(Beginning of RECORDS PROVIDED)
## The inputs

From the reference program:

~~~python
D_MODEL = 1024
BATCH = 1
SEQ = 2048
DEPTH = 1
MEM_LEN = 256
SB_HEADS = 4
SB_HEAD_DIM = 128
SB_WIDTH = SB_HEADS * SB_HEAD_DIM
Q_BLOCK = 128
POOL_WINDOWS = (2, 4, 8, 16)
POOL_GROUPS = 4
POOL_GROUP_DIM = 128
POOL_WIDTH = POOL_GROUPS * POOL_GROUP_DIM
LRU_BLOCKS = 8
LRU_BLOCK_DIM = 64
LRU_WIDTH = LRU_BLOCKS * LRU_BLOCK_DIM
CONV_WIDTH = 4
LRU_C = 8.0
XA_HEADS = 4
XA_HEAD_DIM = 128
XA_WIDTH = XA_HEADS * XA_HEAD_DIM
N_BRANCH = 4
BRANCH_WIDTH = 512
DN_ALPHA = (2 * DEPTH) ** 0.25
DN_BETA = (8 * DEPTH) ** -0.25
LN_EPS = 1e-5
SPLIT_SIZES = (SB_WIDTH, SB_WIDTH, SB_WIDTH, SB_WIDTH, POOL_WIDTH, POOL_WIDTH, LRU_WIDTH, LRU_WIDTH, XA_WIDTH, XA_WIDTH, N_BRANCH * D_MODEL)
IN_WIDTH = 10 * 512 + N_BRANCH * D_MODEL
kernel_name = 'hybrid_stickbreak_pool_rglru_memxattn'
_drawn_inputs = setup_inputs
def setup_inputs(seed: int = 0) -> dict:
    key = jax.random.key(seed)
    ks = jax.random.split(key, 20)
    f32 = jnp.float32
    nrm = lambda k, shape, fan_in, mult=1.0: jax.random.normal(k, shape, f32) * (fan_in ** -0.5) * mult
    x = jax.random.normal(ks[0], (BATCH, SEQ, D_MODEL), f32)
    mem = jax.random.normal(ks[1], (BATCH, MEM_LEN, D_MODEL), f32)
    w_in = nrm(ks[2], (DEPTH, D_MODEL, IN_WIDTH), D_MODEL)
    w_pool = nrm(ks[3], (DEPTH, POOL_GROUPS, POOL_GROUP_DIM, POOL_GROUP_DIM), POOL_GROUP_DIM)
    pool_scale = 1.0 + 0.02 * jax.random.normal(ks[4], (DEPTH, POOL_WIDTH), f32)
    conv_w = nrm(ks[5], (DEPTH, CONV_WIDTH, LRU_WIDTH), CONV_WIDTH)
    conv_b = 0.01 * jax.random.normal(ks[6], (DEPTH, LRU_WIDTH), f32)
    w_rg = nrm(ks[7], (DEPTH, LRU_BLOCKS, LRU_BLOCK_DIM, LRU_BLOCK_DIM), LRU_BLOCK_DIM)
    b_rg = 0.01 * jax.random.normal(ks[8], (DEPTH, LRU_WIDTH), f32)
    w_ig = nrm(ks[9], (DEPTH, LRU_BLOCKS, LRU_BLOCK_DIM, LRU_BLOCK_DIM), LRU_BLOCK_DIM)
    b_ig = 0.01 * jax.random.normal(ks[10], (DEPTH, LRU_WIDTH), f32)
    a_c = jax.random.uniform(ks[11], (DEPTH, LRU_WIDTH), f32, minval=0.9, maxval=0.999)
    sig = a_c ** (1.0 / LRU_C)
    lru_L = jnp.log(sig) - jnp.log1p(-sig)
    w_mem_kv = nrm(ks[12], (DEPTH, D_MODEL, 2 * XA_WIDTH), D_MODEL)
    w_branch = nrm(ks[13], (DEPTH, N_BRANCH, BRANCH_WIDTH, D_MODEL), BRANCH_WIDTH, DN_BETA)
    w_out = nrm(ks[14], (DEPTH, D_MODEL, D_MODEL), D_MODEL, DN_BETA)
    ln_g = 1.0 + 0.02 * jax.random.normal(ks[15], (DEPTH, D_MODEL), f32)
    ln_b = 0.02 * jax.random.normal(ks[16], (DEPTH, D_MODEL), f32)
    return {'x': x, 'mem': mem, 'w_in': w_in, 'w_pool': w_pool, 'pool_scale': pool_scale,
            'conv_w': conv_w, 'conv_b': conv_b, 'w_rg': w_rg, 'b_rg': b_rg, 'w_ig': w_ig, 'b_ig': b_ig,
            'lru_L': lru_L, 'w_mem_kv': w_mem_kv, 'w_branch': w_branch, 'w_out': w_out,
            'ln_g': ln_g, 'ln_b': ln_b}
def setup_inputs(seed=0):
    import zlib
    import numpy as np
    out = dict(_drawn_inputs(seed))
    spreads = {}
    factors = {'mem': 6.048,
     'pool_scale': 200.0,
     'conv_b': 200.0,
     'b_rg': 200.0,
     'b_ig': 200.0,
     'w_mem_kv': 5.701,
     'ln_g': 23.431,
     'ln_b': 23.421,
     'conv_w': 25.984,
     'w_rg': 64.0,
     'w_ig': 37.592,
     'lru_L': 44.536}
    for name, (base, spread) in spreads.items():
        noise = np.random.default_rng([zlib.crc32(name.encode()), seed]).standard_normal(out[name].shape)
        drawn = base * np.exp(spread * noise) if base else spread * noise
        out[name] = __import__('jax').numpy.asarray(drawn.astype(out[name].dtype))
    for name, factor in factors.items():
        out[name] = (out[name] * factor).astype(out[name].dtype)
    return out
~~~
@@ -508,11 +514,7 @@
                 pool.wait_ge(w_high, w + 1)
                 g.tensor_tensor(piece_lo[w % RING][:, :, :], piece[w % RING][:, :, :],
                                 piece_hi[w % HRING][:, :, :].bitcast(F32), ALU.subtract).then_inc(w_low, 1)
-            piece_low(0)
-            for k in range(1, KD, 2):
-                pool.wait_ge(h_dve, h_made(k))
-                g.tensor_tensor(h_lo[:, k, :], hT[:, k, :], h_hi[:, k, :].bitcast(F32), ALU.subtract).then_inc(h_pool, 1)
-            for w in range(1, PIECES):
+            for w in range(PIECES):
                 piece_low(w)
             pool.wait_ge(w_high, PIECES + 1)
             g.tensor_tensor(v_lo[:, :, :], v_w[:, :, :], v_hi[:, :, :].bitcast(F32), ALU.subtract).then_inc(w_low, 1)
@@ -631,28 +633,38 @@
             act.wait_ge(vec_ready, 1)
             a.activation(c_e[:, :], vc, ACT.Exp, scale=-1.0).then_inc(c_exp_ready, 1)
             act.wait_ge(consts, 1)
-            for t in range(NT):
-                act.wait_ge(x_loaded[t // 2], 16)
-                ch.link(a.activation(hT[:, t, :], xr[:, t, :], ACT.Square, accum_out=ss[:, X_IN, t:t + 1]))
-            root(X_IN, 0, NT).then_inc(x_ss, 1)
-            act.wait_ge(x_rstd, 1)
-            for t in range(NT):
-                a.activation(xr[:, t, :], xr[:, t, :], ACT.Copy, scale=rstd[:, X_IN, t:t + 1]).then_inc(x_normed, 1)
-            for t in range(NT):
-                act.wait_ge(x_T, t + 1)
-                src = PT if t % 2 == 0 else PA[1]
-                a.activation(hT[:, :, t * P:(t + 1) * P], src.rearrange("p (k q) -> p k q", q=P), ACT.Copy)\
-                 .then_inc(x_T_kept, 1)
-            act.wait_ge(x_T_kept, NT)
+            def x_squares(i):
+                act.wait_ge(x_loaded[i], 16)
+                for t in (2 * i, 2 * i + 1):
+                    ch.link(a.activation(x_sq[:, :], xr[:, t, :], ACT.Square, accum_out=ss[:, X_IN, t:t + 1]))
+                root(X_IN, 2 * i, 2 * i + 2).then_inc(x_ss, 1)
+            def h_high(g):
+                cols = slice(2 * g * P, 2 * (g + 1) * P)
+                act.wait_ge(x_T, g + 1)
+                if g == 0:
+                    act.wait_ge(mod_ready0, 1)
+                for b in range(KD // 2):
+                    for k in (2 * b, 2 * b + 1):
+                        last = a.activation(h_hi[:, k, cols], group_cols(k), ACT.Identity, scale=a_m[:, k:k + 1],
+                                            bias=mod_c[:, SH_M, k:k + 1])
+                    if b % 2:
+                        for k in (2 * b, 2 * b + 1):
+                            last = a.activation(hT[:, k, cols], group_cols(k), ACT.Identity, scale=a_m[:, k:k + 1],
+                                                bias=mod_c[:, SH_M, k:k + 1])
(End of RECORDS PROVIDED)
WHAT THE TASK ASKS -
This exercise requires the number of lines in the entries holding the word "link", written alone.

ANSWER SECTION -
2